• WORK TO COMPLETE: In the listing that follows, how many lines include the string "rest"? Reply with only the number.
┌────────
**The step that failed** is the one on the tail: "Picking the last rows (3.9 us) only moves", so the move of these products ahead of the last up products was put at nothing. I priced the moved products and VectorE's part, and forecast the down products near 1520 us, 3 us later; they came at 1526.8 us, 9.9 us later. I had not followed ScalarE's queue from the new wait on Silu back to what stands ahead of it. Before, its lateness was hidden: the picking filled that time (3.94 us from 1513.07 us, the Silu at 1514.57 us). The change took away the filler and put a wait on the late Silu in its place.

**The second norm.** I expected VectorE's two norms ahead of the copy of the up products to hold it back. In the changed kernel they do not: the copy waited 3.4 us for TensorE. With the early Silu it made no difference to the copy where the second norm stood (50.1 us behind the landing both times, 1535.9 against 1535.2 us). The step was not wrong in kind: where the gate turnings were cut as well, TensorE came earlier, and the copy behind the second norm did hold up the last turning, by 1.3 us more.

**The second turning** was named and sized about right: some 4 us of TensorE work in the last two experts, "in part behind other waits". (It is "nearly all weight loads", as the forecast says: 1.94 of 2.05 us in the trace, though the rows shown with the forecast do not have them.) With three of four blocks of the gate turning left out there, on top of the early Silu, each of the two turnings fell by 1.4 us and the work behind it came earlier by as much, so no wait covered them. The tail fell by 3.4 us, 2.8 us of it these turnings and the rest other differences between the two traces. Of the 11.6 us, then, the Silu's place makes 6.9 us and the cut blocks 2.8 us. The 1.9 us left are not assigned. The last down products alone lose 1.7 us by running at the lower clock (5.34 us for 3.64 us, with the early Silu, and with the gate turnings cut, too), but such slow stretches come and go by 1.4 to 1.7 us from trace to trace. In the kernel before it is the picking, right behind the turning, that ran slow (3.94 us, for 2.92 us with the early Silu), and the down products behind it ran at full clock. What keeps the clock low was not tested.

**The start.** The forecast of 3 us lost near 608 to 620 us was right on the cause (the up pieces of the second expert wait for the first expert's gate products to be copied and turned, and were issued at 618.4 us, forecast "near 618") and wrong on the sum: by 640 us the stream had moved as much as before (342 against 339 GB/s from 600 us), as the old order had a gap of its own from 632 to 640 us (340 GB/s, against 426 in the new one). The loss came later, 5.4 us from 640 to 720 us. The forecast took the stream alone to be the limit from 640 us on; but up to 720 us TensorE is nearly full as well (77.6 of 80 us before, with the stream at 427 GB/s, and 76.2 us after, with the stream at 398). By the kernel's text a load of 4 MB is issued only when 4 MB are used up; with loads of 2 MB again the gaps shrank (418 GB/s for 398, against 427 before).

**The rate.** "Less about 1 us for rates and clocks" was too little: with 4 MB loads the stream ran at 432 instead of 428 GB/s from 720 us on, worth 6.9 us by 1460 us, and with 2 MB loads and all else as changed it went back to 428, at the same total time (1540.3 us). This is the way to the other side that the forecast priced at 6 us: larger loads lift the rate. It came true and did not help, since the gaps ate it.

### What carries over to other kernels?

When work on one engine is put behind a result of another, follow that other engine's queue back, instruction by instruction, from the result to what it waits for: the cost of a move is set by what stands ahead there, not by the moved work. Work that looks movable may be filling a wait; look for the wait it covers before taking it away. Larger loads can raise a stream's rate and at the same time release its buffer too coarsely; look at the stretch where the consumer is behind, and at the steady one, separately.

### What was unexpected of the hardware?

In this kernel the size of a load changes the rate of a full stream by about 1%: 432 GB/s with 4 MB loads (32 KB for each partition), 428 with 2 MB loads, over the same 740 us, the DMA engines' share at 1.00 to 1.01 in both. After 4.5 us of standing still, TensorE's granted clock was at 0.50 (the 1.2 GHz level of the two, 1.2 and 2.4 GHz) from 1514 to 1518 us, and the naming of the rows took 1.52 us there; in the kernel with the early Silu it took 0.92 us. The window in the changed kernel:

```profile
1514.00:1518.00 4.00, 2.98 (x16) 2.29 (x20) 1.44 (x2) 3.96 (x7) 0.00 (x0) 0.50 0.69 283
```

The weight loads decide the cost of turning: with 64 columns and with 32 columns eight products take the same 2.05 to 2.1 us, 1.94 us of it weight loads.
└────────
┌────────
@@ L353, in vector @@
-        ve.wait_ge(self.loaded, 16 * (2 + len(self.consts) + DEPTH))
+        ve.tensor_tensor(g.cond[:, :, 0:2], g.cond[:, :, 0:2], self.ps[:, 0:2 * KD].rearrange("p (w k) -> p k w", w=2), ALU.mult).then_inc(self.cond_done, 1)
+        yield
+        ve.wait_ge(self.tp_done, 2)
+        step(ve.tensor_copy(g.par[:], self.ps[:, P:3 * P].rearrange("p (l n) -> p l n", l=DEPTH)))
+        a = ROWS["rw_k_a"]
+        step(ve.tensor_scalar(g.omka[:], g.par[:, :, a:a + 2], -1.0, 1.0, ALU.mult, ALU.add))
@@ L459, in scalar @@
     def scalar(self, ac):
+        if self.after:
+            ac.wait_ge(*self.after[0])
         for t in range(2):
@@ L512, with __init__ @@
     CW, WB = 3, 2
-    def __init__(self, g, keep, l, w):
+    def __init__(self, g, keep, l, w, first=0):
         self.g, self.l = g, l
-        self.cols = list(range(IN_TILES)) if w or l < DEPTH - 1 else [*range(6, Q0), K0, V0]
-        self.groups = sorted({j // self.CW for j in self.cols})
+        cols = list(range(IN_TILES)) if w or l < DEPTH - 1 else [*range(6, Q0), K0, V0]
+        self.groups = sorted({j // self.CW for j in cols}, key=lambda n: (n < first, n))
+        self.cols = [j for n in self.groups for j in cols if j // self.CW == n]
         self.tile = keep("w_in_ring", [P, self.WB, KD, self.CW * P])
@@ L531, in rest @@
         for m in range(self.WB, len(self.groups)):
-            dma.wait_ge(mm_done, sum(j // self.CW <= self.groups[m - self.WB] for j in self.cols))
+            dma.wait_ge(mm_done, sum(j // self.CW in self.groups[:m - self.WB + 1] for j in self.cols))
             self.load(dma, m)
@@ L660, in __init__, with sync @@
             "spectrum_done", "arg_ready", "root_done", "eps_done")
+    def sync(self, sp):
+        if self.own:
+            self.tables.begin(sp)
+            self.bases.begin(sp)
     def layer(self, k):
└────────
• COMPLETED TASK: 2